**Stored records**
★ ★ ★

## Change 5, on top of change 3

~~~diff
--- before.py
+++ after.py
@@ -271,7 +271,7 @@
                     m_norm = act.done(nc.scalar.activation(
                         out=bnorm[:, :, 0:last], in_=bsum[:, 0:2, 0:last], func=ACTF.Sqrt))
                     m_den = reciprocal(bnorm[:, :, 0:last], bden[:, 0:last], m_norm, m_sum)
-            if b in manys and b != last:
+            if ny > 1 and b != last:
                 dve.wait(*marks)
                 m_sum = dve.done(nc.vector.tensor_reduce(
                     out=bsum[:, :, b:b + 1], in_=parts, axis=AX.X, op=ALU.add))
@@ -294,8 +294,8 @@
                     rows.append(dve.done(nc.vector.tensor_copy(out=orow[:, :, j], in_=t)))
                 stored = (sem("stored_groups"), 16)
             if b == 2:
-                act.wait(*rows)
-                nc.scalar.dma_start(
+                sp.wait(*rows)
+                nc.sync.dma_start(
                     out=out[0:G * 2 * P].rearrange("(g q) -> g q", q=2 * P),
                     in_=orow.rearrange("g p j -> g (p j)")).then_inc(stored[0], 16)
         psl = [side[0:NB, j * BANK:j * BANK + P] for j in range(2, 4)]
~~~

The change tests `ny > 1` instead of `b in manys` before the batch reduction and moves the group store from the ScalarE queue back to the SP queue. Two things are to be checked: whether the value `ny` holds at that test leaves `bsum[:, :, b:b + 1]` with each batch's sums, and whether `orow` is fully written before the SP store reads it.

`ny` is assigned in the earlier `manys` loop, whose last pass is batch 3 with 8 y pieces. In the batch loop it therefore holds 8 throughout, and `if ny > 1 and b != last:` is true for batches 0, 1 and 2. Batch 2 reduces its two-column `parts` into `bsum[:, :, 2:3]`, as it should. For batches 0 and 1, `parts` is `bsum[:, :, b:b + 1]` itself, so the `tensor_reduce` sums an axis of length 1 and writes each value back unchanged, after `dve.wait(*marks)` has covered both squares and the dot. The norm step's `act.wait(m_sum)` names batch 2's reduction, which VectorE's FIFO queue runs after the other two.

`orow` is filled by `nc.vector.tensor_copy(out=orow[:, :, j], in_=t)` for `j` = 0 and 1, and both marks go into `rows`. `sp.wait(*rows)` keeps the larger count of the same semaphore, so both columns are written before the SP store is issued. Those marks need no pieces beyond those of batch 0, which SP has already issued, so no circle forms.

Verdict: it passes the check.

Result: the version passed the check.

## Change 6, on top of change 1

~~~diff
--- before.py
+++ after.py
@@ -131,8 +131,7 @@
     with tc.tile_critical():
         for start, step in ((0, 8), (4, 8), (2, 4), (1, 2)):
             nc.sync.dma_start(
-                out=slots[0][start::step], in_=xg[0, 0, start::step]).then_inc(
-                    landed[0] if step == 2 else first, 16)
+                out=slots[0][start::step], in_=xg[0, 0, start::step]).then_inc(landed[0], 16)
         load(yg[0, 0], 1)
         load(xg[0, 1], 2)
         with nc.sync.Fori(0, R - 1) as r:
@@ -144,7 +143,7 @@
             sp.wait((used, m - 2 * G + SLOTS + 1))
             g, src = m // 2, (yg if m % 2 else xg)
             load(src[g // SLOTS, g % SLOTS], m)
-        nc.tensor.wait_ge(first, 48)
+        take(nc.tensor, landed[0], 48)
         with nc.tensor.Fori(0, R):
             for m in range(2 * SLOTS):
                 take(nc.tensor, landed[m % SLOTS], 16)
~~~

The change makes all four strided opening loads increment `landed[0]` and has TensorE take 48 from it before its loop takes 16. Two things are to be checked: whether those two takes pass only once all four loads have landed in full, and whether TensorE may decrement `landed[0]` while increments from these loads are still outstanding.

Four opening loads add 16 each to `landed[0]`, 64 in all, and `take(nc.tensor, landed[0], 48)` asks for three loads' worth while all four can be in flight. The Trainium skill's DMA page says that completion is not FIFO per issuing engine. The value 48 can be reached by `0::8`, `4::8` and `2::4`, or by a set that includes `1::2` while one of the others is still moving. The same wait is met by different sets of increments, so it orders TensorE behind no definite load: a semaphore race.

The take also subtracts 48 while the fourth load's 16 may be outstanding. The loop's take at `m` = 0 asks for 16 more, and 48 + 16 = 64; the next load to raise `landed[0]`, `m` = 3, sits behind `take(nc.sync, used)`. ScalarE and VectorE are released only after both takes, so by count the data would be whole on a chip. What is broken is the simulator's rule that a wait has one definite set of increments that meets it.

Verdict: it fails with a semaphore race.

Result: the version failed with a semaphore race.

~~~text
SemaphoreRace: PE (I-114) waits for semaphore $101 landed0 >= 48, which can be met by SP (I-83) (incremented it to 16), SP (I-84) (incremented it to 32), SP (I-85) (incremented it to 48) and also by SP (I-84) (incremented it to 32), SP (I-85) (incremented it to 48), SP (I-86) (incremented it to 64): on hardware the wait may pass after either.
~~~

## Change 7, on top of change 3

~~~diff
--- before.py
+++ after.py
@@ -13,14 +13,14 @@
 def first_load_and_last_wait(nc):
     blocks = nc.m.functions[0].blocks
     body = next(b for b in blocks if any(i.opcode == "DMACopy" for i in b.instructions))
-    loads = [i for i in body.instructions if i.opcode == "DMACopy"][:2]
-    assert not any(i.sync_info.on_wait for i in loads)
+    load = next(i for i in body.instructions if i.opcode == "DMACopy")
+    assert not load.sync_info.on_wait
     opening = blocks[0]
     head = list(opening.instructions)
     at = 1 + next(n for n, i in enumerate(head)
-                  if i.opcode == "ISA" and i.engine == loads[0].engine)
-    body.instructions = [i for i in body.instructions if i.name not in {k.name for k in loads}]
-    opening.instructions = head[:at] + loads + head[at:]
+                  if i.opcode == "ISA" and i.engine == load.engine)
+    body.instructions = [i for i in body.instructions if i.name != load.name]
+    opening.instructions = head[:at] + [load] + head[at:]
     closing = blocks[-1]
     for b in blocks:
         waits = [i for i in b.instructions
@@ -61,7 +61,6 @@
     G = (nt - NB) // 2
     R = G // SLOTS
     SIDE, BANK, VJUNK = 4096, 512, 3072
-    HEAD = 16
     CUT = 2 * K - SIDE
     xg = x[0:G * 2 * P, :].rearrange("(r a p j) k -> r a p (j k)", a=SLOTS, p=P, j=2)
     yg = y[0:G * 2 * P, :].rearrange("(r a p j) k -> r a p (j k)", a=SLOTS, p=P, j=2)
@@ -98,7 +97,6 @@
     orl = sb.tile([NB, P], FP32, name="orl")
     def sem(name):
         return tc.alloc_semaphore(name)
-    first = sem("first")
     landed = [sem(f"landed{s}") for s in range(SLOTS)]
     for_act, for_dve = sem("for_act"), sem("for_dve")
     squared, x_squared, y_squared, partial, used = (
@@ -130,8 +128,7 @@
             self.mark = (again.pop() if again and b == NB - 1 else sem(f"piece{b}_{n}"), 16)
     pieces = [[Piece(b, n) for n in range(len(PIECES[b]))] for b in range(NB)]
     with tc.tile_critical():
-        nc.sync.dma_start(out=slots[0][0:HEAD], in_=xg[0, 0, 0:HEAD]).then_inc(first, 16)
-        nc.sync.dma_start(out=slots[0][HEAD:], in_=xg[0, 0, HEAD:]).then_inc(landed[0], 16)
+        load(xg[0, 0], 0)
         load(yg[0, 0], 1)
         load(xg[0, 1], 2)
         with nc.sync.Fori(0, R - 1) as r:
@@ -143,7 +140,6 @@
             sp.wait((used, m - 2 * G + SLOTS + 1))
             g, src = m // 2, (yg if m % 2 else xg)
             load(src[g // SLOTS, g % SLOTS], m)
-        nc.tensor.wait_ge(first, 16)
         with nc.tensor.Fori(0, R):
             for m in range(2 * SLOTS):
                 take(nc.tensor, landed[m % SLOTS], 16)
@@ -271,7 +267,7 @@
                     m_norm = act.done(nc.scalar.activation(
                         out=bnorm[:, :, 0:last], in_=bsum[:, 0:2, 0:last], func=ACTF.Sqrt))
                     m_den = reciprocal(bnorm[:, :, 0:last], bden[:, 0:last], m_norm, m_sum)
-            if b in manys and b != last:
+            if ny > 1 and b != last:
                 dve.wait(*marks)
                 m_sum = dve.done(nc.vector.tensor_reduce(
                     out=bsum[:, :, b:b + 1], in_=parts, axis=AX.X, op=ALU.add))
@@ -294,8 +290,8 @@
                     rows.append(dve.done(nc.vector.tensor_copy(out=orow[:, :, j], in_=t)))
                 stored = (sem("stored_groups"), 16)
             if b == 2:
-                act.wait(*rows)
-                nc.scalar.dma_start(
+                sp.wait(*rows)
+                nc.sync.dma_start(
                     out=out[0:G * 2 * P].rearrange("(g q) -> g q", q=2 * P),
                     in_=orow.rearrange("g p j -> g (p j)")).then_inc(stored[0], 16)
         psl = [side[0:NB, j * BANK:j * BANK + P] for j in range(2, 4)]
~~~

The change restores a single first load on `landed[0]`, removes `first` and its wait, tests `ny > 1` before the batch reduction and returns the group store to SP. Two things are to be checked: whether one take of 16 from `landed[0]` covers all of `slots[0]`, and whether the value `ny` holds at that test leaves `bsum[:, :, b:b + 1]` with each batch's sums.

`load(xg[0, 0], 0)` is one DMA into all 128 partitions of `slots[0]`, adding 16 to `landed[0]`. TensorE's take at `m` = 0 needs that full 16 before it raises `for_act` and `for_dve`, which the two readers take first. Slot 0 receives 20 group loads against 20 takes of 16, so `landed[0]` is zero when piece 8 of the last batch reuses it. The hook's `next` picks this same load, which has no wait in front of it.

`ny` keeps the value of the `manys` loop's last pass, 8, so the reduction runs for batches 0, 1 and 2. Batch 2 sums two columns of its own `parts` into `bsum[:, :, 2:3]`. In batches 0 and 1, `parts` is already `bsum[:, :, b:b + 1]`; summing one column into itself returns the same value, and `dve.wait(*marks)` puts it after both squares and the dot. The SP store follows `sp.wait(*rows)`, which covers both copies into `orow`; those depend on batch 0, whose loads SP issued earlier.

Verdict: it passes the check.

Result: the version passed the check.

★ ★ ★

**TASK DIRECTIONS**
Copy each line of the data above that holds "from".

**EXERCISE RESPONSE**
The change tests `ny > 1` instead of `b in manys` before the batch reduction and moves the group store from the ScalarE queue back to the SP queue. Two things are to be checked: whether the value `ny` holds at that test leaves `bsum[:, :, b:b + 1]` with each batch's sums, and whether `orow` is fully written before the SP store reads it.
The change makes all four strided opening loads increment `landed[0]` and has TensorE take 48 from it before its loop takes 16. Two things are to be checked: whether those two takes pass only once all four loads have landed in full, and whether TensorE may decrement `landed[0]` while increments from these loads are still outstanding.
The change restores a single first load on `landed[0]`, removes `first` and its wait, tests `ny > 1` before the batch reduction and returns the group store to SP. Two things are to be checked: whether one take of 16 from `landed[0]` covers all of `slots[0]`, and whether the value `ny` holds at that test leaves `bsum[:, :, b:b + 1]` with each batch's sums.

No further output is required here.